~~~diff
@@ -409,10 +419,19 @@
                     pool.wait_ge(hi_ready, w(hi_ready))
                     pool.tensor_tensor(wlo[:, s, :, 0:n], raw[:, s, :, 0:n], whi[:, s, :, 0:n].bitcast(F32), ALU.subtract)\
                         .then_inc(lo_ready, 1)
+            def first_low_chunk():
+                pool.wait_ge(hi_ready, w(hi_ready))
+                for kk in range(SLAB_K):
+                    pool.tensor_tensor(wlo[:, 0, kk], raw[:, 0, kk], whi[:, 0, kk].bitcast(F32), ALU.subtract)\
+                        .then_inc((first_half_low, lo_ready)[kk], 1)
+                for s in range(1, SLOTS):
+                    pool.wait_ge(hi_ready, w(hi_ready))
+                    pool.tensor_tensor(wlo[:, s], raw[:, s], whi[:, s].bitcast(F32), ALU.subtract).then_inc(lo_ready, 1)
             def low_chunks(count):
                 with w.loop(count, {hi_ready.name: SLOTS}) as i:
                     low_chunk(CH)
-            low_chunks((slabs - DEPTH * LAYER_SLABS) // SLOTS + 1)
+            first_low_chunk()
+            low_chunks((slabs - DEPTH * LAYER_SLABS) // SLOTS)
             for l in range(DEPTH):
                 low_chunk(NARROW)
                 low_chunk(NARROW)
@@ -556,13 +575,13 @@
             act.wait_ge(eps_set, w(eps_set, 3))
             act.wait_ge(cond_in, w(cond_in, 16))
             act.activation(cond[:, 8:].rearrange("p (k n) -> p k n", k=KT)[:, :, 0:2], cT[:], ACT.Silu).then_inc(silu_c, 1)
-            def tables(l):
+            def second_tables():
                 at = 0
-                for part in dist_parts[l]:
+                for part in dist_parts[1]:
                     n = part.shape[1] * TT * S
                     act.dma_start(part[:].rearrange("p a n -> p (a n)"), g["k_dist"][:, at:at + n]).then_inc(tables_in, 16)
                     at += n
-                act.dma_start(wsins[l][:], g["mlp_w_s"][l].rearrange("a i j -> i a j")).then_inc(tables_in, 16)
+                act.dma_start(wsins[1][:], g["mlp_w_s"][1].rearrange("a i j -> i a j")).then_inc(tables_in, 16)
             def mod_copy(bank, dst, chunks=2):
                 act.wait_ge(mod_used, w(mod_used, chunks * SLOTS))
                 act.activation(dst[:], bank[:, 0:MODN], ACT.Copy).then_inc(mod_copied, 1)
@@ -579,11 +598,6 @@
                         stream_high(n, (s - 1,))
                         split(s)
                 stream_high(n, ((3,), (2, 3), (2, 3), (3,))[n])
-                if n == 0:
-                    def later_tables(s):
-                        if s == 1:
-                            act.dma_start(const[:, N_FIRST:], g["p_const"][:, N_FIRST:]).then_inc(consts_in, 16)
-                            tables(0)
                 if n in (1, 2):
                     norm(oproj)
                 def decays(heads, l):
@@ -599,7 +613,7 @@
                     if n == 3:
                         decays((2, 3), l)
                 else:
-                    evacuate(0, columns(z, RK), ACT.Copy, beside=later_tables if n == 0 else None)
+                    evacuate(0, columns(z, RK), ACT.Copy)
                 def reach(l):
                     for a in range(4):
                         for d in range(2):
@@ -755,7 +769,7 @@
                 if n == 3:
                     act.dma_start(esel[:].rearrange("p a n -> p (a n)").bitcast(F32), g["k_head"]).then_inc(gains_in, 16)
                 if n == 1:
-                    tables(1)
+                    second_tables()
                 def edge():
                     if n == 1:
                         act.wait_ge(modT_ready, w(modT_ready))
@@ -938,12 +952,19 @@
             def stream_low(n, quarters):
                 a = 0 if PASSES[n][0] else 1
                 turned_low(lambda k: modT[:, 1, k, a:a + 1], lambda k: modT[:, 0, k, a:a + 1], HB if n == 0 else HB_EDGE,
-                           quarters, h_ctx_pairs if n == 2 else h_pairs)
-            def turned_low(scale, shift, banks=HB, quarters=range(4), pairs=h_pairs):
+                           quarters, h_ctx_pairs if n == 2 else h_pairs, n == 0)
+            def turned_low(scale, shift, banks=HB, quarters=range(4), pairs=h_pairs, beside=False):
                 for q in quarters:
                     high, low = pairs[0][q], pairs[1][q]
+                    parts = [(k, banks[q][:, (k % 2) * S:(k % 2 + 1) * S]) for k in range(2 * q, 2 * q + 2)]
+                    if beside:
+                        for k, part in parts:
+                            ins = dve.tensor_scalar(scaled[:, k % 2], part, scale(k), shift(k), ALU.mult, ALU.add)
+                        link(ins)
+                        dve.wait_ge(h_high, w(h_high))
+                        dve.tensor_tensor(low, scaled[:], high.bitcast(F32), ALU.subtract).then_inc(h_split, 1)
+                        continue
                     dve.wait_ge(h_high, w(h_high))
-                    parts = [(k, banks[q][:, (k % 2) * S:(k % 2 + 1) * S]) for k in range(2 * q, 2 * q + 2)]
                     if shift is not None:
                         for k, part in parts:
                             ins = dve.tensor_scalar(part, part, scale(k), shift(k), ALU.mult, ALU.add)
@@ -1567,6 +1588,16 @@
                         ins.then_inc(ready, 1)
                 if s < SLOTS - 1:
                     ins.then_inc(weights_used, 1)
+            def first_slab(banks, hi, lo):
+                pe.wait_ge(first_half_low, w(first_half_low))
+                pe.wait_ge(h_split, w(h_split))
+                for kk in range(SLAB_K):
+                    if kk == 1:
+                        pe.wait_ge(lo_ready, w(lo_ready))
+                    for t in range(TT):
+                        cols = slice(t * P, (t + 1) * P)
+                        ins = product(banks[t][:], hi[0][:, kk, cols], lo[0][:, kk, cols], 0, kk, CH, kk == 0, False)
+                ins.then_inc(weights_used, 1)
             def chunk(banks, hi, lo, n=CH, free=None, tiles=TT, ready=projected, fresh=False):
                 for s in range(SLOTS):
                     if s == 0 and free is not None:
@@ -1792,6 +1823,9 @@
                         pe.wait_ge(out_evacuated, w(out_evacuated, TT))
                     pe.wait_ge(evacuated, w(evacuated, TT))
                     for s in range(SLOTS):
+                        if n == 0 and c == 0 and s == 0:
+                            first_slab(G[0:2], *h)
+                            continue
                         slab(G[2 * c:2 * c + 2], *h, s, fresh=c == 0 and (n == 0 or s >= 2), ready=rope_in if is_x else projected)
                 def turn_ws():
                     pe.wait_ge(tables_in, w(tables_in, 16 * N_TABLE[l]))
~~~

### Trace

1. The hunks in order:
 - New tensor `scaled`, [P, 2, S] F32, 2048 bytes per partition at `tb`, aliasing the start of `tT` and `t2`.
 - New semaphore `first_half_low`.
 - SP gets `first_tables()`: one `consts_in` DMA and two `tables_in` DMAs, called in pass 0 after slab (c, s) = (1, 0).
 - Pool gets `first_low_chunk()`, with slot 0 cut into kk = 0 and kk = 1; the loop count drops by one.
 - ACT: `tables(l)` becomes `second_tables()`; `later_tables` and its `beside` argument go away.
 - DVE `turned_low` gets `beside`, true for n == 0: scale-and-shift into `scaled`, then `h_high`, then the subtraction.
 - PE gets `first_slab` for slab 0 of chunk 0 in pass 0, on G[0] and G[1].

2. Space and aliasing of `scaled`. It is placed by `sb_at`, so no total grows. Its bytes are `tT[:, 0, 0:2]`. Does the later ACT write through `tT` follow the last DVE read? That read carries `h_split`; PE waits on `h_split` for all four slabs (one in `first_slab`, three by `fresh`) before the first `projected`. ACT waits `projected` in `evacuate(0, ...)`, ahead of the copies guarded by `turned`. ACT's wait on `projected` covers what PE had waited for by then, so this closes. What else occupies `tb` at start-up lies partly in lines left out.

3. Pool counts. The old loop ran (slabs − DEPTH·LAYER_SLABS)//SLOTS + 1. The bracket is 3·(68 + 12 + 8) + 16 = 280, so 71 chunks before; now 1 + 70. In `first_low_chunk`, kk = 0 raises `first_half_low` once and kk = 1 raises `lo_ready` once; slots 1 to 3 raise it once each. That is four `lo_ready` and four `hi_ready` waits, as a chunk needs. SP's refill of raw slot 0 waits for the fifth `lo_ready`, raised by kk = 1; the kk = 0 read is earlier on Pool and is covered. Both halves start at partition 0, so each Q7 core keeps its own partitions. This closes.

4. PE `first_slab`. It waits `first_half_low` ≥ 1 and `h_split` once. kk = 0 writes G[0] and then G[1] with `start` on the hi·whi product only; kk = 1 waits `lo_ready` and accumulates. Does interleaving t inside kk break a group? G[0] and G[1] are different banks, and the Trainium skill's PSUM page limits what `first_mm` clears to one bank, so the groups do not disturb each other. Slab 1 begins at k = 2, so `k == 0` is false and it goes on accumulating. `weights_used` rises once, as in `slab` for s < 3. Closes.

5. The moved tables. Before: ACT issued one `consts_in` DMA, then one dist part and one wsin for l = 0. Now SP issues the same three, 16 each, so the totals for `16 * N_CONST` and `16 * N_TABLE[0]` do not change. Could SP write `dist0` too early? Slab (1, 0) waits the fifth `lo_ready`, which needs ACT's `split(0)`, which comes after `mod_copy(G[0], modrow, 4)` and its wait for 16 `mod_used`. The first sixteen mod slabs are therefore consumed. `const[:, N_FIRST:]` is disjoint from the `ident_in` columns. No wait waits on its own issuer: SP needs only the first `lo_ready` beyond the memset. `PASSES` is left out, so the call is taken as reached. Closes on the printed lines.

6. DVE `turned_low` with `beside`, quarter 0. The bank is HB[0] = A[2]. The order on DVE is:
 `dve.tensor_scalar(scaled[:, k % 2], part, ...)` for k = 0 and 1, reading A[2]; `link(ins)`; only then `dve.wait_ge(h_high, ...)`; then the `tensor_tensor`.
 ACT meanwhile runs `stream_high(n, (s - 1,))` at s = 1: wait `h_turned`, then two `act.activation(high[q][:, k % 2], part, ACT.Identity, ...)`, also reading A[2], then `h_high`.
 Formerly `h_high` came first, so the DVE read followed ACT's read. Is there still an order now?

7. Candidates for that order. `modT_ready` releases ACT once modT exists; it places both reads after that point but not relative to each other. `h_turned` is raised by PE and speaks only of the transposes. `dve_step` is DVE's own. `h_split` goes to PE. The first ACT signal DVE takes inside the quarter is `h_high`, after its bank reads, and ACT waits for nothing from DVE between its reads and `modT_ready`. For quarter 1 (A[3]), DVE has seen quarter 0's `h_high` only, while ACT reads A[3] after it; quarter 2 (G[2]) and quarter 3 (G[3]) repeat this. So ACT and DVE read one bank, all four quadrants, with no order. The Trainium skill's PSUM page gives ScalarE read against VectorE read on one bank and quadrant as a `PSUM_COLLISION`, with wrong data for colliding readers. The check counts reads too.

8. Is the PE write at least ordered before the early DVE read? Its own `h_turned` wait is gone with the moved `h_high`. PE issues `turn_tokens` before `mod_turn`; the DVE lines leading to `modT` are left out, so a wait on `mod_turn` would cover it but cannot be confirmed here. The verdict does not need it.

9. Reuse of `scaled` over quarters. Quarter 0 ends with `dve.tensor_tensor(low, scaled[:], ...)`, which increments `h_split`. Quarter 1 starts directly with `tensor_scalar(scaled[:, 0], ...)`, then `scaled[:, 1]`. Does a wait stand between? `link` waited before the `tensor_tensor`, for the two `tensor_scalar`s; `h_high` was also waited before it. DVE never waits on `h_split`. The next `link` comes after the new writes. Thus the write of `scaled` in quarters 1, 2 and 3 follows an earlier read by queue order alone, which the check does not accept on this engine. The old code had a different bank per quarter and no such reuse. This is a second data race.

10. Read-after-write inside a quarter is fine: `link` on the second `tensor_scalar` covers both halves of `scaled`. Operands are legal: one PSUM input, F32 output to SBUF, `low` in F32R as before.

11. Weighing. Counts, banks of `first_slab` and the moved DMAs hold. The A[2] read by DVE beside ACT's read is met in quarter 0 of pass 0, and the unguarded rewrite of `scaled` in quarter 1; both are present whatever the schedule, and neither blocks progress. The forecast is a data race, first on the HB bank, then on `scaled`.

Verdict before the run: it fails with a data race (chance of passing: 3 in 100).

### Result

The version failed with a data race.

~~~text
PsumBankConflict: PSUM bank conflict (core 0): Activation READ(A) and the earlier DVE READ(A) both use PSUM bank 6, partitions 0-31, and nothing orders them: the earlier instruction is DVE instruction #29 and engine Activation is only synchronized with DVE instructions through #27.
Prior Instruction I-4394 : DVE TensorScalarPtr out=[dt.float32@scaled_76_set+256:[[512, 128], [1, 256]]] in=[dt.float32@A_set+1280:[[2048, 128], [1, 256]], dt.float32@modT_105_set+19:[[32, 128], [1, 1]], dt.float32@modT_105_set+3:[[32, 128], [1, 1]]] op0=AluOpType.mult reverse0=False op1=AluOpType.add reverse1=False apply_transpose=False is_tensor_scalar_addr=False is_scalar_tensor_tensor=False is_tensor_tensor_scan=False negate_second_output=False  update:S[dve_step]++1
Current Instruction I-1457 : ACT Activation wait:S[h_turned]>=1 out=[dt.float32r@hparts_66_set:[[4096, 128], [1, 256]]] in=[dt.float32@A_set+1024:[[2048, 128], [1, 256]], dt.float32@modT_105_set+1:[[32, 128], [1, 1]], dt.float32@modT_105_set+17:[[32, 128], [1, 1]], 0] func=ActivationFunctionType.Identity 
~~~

→ WHAT YOU NEED TO DO
Only the lines containing the word "into" should be returned from the data above.

→ ANSWER TO THIS TASK
 - Pool gets `first_low_chunk()`, with slot 0 cut into kk = 0 and kk = 1; the loop count drops by one.
 - DVE `turned_low` gets `beside`, true for n == 0: scale-and-shift into `scaled`, then `h_high`, then the subtraction.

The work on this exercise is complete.